▸ Work to be completed
Scan the records below for the line with "The version failed with a data race." and the line with "Current Instruction I-1821". Repeat those two lines and every line between them exactly, and nothing else.

+--

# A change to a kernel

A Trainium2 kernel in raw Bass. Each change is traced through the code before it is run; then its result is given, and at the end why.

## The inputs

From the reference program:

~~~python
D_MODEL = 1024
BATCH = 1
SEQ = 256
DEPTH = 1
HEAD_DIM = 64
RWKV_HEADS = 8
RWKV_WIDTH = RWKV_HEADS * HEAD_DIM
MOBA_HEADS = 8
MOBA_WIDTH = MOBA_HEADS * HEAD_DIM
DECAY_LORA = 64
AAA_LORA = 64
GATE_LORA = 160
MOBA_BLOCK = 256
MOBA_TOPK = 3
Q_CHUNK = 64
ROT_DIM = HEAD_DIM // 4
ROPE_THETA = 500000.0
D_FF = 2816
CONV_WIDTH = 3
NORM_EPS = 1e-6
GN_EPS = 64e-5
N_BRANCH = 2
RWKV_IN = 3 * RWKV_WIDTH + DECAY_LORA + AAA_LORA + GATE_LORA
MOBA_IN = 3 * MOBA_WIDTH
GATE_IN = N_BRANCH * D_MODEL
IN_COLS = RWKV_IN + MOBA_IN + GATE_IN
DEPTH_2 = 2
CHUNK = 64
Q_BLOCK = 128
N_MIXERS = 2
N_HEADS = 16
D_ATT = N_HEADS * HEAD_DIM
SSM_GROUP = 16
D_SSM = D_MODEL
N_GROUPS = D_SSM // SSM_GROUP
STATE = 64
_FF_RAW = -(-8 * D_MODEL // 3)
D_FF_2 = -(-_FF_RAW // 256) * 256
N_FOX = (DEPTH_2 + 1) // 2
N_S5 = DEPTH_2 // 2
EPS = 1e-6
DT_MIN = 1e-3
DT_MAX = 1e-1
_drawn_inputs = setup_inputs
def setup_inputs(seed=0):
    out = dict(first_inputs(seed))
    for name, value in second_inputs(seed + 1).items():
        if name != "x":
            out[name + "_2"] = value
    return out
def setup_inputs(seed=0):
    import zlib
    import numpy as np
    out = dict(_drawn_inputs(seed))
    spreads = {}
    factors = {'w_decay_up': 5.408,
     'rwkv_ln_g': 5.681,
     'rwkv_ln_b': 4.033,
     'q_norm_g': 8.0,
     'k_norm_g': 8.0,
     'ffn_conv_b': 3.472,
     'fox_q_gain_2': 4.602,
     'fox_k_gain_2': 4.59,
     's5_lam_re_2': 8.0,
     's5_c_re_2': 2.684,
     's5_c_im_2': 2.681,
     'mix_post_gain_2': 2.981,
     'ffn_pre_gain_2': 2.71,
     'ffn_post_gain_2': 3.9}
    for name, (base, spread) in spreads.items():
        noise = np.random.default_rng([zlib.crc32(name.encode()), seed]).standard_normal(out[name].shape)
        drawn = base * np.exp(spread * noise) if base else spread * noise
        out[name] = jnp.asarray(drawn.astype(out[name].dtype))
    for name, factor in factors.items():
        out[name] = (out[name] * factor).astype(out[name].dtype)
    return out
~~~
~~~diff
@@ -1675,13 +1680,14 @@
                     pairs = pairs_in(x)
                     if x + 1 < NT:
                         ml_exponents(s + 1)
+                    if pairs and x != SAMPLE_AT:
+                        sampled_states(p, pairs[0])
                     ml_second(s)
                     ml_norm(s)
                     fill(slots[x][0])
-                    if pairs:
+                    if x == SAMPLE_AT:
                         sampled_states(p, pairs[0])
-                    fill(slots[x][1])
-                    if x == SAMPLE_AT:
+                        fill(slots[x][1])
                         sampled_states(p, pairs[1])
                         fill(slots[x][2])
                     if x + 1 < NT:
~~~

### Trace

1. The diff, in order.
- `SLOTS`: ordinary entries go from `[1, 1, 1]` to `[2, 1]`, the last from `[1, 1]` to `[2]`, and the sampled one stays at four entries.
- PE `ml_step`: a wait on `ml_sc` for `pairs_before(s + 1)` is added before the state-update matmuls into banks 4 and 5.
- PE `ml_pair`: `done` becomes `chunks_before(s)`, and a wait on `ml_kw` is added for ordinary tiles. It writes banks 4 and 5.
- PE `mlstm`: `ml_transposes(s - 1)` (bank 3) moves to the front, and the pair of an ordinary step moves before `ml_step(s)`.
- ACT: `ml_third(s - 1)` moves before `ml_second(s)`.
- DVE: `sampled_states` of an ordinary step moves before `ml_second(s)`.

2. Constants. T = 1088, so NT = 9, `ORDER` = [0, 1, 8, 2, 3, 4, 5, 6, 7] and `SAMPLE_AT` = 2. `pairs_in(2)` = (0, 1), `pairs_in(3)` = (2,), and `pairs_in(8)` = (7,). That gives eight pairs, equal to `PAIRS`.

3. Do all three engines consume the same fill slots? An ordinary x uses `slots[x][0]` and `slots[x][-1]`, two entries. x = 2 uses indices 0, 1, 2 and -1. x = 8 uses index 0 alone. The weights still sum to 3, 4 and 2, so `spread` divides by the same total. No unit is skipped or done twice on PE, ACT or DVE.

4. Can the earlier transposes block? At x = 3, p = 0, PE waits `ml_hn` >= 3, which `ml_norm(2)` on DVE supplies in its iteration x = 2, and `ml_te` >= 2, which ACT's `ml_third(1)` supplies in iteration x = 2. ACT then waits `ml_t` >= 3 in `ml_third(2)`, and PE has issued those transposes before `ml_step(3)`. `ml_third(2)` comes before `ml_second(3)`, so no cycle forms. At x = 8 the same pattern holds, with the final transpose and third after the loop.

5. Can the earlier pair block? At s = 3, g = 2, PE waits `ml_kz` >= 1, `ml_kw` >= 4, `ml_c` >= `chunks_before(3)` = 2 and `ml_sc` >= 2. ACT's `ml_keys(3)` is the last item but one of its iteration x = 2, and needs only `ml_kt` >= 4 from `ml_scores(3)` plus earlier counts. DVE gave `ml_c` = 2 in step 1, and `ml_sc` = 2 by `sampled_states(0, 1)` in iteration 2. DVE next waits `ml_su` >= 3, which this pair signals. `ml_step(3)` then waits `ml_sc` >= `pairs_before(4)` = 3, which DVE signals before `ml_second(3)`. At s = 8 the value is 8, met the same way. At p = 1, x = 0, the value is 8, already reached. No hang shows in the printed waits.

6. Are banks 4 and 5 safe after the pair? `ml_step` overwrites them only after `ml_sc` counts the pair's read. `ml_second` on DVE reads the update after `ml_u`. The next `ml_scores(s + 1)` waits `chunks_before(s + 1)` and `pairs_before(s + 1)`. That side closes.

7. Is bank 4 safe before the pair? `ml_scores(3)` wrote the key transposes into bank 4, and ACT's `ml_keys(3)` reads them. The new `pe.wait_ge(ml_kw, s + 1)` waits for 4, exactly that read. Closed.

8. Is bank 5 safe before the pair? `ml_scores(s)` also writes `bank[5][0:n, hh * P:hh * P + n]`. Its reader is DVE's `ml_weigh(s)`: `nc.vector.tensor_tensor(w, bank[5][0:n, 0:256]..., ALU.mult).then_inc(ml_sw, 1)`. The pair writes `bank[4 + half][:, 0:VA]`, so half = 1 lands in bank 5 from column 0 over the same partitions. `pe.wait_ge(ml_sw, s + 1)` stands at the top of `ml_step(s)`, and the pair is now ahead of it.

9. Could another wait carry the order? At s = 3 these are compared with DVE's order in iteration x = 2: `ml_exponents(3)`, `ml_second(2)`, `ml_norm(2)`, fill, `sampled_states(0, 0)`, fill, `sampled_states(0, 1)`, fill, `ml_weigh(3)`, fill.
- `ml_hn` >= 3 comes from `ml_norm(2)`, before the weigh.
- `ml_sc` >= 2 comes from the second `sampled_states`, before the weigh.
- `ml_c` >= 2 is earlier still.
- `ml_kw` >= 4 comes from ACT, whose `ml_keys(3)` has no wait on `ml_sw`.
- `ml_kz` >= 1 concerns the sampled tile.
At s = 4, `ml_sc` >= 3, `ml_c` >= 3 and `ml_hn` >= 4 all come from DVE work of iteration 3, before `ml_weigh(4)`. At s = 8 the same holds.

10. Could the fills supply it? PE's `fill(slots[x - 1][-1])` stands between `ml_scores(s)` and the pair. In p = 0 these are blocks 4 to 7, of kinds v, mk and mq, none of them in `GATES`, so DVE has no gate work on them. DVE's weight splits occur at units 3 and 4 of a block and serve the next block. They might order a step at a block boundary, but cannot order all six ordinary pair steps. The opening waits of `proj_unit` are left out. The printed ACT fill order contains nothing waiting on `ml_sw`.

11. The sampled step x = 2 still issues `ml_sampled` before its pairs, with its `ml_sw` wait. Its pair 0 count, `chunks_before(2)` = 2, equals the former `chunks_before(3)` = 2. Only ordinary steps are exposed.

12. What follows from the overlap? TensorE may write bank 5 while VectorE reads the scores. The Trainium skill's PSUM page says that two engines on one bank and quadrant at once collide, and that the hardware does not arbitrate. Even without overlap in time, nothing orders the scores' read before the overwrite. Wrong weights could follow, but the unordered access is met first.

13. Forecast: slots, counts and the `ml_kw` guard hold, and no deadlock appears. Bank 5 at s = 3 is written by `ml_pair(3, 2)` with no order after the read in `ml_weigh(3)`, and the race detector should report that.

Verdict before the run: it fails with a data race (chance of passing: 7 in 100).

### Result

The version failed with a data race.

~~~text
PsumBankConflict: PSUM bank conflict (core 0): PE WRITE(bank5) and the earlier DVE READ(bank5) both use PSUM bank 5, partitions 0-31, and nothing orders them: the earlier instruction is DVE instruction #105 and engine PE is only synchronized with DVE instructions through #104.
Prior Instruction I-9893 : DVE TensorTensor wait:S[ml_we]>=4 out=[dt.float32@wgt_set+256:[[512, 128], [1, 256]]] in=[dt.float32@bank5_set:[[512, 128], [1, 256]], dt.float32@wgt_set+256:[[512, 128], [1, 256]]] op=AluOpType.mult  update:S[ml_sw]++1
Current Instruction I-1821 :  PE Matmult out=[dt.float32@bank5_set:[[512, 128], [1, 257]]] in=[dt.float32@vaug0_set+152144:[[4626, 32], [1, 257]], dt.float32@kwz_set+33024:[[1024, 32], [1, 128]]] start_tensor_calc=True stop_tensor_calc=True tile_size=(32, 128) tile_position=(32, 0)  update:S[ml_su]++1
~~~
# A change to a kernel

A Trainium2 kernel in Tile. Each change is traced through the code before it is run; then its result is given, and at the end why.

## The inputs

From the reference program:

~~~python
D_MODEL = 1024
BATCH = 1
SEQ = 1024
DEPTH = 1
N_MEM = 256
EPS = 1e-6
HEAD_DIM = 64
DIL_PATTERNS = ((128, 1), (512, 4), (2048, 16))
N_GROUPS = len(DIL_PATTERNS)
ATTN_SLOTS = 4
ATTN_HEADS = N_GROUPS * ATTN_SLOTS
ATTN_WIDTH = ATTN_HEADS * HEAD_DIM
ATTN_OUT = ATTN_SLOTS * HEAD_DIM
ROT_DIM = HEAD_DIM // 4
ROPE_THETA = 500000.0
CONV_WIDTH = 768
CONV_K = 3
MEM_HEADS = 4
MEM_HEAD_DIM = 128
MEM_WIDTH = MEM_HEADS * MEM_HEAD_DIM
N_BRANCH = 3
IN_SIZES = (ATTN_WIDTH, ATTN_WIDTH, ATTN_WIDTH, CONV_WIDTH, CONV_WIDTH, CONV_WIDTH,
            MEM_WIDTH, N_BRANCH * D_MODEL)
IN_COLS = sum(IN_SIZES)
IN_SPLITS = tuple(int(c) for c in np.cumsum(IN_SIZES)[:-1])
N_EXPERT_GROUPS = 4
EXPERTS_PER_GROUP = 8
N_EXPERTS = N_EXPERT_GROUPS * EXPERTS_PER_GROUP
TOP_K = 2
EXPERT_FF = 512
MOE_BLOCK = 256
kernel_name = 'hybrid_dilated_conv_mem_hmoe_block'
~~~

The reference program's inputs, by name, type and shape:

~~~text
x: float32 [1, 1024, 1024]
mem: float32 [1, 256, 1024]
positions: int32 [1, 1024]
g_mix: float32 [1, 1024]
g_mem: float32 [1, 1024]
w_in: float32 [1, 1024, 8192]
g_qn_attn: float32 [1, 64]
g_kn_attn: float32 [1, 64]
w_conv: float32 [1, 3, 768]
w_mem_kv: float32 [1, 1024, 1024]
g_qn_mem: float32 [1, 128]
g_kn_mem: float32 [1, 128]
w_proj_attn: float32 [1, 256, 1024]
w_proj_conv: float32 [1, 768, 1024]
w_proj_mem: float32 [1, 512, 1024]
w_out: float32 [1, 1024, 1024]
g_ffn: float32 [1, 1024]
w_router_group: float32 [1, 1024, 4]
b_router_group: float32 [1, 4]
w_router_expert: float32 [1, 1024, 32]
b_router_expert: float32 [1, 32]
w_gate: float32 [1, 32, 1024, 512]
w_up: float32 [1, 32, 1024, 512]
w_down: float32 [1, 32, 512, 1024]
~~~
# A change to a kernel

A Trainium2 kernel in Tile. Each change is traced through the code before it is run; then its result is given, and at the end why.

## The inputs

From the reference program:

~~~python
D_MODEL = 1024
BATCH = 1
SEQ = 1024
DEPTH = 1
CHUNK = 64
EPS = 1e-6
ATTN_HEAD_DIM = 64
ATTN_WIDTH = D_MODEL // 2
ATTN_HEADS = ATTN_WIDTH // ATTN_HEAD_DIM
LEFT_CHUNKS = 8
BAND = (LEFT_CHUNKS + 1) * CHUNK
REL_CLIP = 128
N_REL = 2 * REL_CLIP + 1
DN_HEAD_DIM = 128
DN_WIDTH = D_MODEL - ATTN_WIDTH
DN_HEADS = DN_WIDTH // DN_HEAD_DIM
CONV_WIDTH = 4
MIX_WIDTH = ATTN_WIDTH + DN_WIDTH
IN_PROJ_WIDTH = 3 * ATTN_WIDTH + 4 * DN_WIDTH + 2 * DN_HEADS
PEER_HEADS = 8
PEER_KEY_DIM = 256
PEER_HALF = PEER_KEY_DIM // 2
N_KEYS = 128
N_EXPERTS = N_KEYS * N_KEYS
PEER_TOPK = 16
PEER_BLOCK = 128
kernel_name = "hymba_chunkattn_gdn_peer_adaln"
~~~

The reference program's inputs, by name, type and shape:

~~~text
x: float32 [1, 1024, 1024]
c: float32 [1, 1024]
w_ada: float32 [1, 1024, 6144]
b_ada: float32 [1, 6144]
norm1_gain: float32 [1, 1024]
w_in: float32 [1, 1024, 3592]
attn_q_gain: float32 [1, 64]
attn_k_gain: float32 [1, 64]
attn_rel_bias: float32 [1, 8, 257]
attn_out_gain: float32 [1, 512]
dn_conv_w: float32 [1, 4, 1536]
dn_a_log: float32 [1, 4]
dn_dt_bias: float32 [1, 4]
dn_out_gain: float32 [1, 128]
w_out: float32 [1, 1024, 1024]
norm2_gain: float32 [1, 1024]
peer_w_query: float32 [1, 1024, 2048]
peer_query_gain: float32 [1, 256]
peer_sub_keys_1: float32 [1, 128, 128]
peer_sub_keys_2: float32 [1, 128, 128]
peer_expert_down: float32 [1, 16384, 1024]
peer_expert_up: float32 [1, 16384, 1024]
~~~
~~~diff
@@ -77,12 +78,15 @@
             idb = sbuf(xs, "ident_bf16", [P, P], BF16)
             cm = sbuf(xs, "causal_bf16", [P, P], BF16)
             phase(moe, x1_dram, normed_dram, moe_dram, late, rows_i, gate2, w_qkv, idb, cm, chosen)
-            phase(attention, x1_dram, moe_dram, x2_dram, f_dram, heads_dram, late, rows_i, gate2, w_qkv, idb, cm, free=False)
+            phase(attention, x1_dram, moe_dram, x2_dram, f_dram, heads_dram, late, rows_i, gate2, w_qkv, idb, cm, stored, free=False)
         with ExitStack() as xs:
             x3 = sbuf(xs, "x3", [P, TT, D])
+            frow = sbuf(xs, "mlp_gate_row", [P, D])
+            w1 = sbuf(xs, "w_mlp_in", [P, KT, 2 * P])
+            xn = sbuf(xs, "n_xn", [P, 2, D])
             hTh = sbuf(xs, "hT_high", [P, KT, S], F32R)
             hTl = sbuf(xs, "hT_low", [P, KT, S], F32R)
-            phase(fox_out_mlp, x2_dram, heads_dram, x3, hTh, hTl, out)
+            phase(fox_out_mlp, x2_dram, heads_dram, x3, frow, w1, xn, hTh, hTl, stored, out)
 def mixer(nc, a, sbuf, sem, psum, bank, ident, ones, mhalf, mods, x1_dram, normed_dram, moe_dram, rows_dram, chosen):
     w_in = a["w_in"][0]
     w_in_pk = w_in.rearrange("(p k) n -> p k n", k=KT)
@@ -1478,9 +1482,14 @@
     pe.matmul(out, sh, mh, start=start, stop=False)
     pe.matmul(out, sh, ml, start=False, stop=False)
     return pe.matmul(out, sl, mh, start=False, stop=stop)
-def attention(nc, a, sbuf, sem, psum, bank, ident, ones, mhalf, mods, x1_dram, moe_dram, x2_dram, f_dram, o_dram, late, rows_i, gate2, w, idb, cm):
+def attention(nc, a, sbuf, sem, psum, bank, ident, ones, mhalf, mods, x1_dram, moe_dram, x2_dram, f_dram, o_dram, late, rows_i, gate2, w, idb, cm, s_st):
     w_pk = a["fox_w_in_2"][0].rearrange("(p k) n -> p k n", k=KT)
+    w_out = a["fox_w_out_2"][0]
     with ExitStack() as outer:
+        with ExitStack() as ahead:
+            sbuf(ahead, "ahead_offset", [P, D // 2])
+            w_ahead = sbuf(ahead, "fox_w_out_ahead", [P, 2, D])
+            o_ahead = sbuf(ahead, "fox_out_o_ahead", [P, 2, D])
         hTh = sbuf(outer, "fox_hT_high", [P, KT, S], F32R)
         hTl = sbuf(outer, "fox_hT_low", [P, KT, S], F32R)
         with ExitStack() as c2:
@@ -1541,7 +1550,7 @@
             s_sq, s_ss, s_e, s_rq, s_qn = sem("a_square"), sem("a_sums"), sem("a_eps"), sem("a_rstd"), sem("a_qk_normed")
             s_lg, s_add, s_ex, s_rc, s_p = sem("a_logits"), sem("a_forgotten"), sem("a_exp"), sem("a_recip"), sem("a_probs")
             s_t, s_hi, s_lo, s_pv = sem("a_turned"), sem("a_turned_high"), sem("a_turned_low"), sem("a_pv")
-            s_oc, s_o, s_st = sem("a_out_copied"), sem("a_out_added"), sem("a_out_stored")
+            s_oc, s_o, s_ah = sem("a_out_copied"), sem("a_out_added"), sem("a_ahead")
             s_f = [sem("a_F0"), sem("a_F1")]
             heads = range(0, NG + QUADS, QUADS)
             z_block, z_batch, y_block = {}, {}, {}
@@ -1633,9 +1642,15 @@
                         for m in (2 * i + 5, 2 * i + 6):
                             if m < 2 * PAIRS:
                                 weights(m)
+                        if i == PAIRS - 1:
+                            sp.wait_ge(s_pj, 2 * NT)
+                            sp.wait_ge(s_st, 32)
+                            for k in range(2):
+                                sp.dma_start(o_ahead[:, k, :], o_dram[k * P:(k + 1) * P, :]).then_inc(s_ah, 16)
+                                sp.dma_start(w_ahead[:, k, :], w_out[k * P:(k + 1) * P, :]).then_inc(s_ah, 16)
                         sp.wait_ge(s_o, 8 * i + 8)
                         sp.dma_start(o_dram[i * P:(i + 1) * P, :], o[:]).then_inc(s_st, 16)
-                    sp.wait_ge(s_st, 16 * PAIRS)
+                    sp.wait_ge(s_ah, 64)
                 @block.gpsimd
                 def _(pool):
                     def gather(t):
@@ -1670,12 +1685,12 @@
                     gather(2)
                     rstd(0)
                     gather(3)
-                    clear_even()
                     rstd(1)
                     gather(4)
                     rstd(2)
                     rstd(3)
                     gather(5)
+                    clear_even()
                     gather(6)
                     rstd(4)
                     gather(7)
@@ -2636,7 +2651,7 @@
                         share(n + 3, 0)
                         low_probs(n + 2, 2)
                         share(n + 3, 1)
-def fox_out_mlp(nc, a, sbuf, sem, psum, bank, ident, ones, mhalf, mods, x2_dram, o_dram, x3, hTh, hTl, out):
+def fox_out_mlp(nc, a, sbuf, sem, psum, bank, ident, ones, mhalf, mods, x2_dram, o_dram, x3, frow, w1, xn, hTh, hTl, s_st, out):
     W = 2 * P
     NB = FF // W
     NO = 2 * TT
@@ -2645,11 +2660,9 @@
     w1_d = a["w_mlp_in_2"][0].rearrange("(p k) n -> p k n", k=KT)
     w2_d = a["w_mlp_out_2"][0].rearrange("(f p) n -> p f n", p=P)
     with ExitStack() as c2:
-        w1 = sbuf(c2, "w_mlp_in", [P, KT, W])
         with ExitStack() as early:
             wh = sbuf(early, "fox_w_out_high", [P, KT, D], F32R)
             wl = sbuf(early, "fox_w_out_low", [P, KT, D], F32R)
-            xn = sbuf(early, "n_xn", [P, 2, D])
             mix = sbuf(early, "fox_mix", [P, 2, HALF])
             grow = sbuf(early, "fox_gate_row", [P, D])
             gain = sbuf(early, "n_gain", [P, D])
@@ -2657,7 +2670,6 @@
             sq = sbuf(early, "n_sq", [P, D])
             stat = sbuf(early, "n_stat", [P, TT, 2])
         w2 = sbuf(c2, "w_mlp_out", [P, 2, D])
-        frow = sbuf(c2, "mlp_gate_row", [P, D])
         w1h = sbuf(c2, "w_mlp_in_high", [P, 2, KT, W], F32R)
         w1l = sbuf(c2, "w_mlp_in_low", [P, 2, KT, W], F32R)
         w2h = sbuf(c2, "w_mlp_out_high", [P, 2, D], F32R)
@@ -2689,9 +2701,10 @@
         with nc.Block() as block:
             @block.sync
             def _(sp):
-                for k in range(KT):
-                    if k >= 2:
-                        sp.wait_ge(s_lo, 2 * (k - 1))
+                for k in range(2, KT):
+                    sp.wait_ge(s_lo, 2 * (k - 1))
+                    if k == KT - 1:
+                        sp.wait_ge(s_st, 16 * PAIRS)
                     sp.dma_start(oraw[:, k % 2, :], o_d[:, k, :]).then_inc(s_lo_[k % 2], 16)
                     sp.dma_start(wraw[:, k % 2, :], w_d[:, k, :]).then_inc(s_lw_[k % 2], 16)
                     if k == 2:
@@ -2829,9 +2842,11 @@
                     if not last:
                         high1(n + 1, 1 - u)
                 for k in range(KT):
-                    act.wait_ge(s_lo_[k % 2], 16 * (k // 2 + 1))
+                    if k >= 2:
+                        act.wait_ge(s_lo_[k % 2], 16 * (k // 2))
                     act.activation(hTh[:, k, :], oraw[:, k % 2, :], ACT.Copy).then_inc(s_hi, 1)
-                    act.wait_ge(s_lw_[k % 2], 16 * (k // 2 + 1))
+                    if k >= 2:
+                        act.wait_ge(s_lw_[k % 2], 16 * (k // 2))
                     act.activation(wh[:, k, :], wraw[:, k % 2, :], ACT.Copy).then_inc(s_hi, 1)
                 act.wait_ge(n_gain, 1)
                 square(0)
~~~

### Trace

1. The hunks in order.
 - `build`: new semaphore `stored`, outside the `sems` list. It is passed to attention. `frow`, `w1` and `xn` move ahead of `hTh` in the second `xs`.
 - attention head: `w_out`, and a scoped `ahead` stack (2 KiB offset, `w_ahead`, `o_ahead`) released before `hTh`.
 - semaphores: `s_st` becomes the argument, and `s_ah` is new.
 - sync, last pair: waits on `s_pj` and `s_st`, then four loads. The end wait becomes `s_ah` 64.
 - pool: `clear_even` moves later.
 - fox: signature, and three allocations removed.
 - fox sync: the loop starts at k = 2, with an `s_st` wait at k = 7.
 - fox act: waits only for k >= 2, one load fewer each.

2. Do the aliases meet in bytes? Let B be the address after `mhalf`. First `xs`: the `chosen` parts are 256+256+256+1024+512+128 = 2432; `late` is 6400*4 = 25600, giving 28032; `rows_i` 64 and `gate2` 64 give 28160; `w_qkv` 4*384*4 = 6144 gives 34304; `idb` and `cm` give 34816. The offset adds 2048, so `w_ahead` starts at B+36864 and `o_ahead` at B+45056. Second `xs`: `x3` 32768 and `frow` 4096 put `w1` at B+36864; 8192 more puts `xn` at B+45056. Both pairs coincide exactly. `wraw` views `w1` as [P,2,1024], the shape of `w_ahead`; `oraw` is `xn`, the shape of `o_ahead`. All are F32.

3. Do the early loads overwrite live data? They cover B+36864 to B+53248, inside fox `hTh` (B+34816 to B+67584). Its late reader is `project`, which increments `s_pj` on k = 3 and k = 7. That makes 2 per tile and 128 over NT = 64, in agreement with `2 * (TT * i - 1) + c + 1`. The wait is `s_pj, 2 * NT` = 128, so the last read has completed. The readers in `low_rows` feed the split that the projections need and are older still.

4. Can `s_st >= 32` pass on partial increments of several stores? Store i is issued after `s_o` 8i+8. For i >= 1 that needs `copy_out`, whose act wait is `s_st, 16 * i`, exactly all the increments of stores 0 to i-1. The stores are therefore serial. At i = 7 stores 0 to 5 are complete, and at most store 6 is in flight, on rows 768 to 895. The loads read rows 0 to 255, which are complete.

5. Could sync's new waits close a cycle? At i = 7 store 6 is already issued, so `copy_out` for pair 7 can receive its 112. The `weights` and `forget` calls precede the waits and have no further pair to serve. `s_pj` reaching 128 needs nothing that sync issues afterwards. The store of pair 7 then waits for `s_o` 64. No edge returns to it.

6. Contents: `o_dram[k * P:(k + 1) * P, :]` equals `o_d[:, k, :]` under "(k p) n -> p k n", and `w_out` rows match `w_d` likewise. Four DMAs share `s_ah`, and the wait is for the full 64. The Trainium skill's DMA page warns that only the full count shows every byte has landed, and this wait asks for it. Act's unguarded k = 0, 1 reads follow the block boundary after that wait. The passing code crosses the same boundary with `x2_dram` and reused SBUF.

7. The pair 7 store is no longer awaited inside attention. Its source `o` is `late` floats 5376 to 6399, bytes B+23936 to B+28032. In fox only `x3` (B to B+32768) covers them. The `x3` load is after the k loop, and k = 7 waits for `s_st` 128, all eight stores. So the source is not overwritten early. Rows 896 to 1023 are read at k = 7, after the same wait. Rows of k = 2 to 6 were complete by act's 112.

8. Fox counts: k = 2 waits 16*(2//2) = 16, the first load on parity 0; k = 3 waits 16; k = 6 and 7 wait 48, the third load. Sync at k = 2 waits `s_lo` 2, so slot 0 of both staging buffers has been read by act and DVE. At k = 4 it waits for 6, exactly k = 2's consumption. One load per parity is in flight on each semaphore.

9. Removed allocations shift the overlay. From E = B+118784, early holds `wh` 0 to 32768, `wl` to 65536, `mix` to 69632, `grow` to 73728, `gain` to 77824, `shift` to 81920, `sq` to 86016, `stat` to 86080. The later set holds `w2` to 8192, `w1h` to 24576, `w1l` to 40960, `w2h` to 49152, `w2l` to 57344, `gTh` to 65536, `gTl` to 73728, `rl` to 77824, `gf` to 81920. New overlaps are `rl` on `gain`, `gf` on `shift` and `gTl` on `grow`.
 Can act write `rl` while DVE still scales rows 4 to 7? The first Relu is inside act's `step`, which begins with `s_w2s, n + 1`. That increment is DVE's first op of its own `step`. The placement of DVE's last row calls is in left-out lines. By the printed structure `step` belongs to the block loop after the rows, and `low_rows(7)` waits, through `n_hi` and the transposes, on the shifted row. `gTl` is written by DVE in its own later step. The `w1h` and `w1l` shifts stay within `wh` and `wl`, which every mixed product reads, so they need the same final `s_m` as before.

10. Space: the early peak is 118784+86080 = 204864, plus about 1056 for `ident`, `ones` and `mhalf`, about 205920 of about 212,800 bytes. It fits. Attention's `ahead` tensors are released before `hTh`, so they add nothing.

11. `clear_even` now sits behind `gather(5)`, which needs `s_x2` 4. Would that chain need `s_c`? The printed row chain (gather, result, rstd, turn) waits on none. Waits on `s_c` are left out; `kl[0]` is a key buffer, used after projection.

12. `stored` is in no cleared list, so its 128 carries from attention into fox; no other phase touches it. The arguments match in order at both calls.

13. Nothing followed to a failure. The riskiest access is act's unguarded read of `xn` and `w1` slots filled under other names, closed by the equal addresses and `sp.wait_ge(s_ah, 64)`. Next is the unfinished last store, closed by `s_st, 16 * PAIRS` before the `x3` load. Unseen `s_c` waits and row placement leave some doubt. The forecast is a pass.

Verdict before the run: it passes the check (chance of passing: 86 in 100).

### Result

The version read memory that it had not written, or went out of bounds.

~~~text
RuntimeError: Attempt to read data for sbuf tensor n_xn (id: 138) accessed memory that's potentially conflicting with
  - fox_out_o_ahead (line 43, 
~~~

+--

▸ Your response
The version failed with a data race.

~~~text
PsumBankConflict: PSUM bank conflict (core 0): PE WRITE(bank5) and the earlier DVE READ(bank5) both use PSUM bank 5, partitions 0-31, and nothing orders them: the earlier instruction is DVE instruction #105 and engine PE is only synchronized with DVE instructions through #104.
Prior Instruction I-9893 : DVE TensorTensor wait:S[ml_we]>=4 out=[dt.float32@wgt_set+256:[[512, 128], [1, 256]]] in=[dt.float32@bank5_set:[[512, 128], [1, 256]], dt.float32@wgt_set+256:[[512, 128], [1, 256]]] op=AluOpType.mult  update:S[ml_sw]++1
Current Instruction I-1821 :  PE Matmult out=[dt.float32@bank5_set:[[512, 128], [1, 257]]] in=[dt.float32@vaug0_set+152144:[[4626, 32], [1, 257]], dt.float32@kwz_set+33024:[[1024, 32], [1, 128]]] start_tensor_calc=True stop_tensor_calc=True tile_size=(32, 128) tile_position=(32, 0)  update:S[ml_su]++1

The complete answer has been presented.